━━ Information given ━━

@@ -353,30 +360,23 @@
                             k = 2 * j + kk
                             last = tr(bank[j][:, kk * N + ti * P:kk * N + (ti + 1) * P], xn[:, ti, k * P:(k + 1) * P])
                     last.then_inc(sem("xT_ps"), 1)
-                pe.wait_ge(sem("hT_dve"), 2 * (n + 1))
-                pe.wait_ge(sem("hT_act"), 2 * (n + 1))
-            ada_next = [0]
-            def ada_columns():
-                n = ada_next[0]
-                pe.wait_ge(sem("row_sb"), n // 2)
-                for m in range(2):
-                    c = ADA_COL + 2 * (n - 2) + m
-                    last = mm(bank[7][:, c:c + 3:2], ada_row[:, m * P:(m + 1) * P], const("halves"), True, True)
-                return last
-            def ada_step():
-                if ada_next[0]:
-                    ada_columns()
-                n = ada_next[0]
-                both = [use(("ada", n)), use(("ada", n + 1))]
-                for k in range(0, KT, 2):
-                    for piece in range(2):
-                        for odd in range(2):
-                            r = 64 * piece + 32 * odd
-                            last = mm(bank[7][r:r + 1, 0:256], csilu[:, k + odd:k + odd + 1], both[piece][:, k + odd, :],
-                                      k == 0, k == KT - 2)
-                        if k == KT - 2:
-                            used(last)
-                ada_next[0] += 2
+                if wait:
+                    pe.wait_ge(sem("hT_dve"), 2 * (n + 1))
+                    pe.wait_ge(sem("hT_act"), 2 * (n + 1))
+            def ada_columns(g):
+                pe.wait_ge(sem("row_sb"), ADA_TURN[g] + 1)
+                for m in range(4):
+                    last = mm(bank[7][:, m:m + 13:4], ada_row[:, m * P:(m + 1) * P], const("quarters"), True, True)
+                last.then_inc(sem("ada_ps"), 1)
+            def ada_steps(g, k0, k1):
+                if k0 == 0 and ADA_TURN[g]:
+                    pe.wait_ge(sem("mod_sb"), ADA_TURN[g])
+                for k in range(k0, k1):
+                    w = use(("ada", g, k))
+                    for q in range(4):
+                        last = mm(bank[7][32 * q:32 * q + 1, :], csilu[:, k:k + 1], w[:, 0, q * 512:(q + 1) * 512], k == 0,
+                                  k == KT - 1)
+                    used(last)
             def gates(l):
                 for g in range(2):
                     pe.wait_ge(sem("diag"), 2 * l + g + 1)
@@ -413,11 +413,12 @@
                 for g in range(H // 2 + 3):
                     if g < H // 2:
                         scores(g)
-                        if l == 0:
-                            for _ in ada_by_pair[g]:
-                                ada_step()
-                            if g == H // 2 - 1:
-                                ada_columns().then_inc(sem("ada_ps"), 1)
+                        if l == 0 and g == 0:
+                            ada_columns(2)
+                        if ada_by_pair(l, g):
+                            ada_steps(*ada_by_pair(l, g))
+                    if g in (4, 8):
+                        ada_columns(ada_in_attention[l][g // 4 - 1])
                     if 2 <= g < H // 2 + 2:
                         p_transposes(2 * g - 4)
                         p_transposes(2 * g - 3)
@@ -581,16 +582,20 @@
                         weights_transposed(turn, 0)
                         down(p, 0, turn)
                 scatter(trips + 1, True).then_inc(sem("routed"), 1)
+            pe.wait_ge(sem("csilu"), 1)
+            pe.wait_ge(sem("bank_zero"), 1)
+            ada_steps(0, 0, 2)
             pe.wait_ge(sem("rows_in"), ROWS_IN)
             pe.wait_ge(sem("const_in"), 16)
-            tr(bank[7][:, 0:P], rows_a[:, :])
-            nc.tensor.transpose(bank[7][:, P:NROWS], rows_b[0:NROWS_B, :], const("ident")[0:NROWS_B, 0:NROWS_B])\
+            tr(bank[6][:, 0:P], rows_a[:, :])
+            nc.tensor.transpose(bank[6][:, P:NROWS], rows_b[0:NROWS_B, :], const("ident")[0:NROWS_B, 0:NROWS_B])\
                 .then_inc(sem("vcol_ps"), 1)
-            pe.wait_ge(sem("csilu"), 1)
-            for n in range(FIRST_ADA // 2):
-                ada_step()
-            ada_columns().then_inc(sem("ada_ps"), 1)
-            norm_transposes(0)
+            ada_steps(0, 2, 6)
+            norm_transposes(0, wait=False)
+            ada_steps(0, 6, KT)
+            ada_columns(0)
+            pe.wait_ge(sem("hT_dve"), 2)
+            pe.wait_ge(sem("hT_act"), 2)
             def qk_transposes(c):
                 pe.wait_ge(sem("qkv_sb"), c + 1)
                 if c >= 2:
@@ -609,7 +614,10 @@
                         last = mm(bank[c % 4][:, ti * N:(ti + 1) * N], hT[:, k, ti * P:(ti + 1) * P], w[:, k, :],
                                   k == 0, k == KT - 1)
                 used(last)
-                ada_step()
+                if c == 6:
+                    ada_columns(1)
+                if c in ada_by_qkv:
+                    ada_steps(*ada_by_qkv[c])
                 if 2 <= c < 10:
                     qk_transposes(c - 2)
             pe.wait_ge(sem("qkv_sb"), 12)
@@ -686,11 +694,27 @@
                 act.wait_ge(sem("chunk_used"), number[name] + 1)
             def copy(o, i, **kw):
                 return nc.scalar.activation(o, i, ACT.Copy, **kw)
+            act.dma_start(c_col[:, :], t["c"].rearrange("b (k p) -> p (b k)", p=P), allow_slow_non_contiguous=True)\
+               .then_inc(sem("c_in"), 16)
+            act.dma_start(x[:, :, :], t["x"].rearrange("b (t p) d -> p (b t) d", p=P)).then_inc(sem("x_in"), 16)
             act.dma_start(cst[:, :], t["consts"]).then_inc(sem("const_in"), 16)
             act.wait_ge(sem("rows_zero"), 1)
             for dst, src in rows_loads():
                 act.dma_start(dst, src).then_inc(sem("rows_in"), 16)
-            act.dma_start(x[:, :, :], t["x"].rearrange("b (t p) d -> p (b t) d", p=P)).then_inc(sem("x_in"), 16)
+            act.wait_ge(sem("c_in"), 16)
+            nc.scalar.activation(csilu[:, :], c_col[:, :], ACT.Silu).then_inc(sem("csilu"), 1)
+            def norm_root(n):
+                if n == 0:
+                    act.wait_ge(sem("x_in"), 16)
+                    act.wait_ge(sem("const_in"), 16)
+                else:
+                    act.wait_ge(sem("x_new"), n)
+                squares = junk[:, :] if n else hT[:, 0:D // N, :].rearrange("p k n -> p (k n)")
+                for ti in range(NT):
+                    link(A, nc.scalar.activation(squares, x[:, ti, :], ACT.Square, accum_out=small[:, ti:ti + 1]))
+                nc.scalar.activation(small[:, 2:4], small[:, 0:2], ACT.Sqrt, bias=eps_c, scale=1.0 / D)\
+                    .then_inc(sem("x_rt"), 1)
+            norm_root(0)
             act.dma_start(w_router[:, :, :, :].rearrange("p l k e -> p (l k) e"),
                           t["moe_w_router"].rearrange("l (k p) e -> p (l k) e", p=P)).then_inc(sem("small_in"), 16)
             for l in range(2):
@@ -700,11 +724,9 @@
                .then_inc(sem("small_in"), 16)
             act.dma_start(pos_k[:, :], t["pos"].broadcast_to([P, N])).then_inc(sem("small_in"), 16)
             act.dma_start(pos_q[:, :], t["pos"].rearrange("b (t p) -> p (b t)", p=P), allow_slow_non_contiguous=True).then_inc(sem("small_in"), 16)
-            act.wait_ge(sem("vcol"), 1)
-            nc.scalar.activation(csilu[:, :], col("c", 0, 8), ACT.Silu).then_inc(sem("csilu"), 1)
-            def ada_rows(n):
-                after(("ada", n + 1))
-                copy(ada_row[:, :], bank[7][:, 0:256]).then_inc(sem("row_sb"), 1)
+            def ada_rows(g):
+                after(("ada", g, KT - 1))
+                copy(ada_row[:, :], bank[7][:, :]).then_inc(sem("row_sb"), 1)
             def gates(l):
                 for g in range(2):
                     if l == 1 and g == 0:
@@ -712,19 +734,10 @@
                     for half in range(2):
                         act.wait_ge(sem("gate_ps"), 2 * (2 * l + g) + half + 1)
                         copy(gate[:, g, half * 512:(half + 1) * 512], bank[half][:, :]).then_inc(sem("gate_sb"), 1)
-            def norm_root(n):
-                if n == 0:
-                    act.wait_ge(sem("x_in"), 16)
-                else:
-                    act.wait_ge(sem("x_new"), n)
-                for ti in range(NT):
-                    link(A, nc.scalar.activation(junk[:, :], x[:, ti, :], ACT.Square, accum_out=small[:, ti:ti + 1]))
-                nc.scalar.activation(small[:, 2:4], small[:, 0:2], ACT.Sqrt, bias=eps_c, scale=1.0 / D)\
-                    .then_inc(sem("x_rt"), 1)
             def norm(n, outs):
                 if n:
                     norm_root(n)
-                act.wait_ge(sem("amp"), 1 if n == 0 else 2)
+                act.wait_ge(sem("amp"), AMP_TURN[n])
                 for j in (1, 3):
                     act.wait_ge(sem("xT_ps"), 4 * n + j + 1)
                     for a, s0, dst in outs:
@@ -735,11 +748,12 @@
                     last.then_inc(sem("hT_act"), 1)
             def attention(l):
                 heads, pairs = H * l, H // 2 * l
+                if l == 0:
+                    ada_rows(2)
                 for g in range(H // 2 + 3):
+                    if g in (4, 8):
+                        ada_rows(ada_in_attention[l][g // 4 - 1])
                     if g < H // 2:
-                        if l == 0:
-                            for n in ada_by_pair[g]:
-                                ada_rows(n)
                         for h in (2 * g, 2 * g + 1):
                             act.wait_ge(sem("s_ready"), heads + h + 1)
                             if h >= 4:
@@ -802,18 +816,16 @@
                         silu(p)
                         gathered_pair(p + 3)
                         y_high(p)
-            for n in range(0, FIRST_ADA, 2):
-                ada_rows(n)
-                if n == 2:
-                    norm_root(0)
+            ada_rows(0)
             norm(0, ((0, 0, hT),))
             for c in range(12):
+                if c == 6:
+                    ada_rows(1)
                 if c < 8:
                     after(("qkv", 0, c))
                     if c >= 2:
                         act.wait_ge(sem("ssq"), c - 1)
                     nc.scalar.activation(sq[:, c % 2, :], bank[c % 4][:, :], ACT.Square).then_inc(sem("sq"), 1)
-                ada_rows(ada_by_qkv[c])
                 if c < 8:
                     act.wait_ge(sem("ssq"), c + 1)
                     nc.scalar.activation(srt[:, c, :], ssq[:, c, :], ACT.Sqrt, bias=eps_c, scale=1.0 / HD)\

━━━

Report each line in the preceding entries that holds the string "piece".

** Result of the task **
-                    for piece in range(2):
-                            r = 64 * piece + 32 * odd
-                            last = mm(bank[7][r:r + 1, 0:256], csilu[:, k + odd:k + odd + 1], both[piece][:, k + odd, :],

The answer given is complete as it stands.